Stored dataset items
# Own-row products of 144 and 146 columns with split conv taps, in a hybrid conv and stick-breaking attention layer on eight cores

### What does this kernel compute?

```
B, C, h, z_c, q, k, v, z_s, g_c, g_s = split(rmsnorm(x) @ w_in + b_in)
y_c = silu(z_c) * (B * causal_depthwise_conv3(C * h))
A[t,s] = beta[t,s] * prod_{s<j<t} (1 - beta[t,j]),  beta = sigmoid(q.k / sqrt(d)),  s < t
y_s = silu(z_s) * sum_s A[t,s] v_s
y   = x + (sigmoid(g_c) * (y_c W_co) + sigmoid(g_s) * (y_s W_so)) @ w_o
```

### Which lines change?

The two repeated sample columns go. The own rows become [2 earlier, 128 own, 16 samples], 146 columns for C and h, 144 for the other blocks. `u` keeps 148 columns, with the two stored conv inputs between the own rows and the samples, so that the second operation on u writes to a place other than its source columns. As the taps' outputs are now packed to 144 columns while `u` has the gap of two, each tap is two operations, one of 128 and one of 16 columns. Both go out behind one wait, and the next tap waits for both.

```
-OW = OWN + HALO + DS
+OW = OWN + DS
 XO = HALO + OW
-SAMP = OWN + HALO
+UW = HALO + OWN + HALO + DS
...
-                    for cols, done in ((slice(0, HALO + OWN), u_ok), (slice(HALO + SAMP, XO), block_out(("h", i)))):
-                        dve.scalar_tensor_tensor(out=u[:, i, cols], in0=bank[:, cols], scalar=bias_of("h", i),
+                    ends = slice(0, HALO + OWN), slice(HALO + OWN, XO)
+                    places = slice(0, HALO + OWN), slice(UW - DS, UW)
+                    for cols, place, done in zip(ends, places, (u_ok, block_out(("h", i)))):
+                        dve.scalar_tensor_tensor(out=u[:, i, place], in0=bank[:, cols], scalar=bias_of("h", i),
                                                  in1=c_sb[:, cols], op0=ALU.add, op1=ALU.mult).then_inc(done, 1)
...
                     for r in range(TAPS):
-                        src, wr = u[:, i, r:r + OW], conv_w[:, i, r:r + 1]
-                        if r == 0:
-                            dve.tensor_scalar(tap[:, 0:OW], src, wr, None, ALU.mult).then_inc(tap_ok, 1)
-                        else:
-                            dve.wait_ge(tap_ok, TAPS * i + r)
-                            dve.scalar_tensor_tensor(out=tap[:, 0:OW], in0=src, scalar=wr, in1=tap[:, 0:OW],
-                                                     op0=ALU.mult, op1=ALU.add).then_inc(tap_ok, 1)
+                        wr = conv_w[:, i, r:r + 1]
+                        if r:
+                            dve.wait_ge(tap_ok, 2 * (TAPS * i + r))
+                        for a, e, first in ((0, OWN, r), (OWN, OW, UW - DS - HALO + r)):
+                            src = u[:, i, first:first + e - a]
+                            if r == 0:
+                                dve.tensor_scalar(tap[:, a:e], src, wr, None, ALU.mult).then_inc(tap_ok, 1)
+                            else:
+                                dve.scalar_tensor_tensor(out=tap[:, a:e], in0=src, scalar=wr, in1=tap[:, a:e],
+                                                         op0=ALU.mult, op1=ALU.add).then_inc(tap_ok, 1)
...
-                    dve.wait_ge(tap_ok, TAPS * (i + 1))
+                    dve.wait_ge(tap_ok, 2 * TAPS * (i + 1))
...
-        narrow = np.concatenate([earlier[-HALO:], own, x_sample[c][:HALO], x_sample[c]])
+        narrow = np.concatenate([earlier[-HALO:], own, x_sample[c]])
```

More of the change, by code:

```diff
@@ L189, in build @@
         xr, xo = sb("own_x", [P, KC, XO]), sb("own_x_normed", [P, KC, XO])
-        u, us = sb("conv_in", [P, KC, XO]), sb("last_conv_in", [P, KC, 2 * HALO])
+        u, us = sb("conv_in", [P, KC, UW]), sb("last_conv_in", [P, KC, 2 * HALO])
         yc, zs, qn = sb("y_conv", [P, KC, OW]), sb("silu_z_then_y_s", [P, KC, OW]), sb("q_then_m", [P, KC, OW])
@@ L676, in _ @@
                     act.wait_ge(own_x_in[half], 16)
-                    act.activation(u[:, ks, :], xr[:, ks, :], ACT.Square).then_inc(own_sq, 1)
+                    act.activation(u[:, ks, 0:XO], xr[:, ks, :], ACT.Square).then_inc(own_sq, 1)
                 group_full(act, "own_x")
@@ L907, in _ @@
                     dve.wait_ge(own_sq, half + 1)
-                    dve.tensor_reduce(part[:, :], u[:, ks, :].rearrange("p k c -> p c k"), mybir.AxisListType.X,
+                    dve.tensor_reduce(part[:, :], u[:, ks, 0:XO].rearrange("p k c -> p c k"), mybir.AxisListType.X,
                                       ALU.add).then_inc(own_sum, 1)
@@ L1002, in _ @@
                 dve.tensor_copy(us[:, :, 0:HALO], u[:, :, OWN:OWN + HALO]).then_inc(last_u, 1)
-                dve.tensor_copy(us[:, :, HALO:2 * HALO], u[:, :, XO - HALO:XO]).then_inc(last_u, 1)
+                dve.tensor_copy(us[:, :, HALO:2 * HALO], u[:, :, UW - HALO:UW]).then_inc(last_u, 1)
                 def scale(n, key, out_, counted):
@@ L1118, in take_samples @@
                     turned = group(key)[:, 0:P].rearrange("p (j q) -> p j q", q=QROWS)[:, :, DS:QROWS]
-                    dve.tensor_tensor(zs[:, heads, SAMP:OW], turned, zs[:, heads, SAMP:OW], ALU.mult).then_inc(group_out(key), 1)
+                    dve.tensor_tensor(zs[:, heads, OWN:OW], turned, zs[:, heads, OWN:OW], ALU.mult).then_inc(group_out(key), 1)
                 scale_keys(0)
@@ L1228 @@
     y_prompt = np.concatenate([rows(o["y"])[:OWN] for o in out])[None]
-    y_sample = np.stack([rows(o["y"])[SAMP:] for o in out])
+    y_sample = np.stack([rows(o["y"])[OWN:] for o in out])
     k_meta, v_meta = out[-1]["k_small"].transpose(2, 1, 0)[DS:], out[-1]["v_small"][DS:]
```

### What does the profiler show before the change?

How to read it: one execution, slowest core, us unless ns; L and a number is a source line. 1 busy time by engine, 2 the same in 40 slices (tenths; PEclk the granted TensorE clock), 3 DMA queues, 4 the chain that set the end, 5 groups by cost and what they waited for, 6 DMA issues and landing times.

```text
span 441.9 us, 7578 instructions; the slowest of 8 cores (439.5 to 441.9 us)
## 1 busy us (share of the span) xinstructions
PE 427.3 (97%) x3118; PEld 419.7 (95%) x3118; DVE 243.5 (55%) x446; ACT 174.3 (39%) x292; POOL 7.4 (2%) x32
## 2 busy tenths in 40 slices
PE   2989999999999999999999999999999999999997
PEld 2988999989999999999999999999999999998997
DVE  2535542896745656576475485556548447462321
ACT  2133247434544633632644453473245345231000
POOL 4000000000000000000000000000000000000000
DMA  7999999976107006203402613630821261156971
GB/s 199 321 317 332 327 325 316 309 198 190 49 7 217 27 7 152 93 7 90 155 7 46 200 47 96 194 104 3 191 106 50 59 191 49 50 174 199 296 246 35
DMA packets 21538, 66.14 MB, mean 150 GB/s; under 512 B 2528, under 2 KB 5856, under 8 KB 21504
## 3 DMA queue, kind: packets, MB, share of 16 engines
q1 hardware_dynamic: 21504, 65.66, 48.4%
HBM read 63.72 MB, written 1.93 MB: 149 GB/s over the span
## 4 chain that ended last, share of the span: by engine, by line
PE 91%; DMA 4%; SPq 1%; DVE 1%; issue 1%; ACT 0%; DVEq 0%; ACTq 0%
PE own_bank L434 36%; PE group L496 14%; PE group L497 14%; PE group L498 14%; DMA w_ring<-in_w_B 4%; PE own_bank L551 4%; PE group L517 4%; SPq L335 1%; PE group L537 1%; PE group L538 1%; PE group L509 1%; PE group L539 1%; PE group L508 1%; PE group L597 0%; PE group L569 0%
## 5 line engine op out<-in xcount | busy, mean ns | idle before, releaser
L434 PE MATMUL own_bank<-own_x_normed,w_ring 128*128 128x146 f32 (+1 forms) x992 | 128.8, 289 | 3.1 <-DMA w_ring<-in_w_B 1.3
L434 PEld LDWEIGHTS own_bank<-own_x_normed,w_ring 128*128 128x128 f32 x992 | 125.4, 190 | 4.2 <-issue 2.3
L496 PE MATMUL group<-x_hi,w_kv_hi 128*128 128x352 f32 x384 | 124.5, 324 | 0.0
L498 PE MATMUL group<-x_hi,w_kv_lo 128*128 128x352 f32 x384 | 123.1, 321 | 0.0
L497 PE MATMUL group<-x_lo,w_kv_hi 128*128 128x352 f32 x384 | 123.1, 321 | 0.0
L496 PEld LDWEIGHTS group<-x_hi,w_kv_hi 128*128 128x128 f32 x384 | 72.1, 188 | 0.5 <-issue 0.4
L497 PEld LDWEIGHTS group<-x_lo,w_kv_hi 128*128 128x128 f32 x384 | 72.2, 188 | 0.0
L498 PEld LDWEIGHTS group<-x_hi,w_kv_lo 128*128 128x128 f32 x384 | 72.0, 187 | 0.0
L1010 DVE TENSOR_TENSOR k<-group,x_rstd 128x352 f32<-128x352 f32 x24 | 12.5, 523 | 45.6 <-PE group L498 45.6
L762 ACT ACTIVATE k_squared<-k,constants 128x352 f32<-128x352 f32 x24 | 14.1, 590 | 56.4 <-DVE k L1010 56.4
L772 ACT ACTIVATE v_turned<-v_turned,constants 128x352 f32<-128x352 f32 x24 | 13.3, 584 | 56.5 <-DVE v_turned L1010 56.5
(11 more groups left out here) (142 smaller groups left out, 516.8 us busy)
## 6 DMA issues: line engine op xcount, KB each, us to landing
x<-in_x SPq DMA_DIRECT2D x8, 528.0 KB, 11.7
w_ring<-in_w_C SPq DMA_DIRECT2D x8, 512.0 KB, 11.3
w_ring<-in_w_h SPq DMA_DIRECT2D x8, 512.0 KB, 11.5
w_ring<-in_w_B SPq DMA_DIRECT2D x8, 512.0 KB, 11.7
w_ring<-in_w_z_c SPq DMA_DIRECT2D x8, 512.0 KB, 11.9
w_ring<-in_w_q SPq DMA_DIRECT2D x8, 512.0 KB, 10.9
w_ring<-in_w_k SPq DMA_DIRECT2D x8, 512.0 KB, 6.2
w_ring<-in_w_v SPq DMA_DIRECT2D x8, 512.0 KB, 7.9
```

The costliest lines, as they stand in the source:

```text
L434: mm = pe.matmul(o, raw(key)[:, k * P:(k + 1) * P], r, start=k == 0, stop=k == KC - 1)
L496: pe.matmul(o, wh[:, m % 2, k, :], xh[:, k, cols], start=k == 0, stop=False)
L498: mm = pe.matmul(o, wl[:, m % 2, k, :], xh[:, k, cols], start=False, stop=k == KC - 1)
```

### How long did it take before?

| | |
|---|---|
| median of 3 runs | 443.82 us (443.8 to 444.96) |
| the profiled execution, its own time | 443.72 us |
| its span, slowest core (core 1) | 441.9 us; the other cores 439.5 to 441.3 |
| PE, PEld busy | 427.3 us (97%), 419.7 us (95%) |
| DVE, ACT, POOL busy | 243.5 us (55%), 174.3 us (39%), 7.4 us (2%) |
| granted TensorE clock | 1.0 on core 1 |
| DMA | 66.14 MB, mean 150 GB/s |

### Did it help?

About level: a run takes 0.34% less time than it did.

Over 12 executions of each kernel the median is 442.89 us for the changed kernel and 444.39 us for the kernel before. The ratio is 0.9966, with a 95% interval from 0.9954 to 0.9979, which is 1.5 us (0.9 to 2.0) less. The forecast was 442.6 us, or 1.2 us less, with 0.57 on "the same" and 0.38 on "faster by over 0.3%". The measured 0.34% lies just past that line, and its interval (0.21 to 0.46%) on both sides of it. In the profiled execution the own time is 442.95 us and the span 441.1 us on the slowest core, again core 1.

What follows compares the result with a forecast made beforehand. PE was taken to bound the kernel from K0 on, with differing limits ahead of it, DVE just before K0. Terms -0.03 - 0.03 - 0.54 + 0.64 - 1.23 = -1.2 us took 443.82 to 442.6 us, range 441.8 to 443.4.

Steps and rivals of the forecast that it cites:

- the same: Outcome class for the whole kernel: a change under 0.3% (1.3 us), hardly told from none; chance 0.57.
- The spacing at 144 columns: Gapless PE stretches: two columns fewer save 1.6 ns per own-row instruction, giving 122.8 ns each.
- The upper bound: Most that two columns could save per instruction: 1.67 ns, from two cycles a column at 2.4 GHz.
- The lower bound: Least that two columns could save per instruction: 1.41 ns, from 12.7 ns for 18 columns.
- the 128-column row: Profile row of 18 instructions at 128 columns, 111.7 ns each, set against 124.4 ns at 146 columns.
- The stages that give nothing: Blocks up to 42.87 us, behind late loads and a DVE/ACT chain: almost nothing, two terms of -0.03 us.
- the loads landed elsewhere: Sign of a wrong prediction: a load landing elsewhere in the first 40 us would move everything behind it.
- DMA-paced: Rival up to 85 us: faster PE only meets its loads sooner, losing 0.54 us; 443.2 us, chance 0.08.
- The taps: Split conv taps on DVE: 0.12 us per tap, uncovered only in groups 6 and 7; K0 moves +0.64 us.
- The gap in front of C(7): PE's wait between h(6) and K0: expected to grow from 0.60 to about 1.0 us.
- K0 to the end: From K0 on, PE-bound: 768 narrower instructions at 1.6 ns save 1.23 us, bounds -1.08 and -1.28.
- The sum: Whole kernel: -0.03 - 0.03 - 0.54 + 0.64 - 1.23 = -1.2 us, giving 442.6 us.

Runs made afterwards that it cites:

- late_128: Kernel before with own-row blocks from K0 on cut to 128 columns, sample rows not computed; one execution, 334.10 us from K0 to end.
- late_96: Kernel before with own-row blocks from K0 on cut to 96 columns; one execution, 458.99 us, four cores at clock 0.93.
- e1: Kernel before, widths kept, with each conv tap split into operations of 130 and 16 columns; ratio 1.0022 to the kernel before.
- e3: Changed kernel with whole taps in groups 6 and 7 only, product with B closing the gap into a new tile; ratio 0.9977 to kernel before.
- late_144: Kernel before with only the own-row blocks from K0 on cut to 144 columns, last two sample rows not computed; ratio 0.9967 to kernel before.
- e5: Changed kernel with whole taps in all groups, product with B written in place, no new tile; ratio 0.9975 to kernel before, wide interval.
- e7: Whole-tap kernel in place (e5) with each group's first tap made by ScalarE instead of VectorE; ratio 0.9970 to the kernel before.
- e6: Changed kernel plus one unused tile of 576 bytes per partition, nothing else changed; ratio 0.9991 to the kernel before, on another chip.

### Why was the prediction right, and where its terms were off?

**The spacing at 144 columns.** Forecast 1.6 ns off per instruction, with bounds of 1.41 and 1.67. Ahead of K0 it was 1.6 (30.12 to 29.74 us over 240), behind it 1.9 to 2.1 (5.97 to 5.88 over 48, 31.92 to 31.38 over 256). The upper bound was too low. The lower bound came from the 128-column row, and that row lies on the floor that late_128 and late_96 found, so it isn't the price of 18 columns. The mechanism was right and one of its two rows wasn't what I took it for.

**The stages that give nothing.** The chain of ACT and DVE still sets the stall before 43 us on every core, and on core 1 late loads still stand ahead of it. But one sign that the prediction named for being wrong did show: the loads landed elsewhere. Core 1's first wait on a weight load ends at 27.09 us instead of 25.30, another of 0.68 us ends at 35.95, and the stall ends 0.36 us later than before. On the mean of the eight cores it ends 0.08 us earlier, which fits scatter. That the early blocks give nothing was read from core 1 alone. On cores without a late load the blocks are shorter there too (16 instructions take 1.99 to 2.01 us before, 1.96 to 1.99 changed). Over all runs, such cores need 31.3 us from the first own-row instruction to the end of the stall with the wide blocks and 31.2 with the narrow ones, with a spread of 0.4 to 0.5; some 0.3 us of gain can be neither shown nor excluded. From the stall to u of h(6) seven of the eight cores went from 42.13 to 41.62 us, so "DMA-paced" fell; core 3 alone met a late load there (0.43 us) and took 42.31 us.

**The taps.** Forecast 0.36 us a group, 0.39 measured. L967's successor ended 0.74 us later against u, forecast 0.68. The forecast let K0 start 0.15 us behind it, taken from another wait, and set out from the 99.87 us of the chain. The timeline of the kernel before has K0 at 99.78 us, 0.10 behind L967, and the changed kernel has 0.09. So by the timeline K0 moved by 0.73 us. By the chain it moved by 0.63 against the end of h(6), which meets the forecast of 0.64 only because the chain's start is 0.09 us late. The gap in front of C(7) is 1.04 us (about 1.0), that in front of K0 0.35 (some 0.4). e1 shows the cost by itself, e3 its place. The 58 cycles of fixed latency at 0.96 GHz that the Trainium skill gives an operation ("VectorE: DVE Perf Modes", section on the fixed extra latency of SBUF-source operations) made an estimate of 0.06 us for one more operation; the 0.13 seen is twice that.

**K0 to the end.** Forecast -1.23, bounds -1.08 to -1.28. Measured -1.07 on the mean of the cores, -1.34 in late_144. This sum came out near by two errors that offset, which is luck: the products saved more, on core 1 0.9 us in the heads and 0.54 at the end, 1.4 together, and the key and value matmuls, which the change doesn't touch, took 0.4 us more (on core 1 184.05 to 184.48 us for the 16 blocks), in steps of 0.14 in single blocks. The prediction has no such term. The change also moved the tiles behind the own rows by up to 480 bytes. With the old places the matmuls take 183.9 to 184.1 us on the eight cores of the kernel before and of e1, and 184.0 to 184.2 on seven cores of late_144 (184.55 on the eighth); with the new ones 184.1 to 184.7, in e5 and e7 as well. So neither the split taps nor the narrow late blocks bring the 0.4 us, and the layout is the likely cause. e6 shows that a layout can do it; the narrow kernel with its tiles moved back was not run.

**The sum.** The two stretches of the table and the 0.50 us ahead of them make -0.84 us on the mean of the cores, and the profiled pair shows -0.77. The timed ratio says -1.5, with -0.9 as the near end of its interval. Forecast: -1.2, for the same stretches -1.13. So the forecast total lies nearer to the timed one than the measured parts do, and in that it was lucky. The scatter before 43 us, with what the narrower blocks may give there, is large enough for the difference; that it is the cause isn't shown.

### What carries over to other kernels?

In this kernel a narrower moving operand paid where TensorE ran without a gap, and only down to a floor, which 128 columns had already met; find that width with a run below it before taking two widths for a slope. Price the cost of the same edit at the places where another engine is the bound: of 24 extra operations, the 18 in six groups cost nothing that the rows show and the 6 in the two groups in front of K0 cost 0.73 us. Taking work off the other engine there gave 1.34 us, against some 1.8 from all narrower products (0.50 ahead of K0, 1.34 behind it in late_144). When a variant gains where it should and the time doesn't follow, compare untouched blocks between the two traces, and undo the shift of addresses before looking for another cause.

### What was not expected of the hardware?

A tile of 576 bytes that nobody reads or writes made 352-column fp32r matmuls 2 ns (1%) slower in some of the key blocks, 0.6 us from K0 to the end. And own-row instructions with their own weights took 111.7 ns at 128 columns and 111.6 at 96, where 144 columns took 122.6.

## ASSIGNED TASK
Scan the records above and show every line in which the word "cites" occurs.

## ANSWER TO THE PROBLEM
Steps and rivals of the forecast that it cites:
Runs made afterwards that it cites:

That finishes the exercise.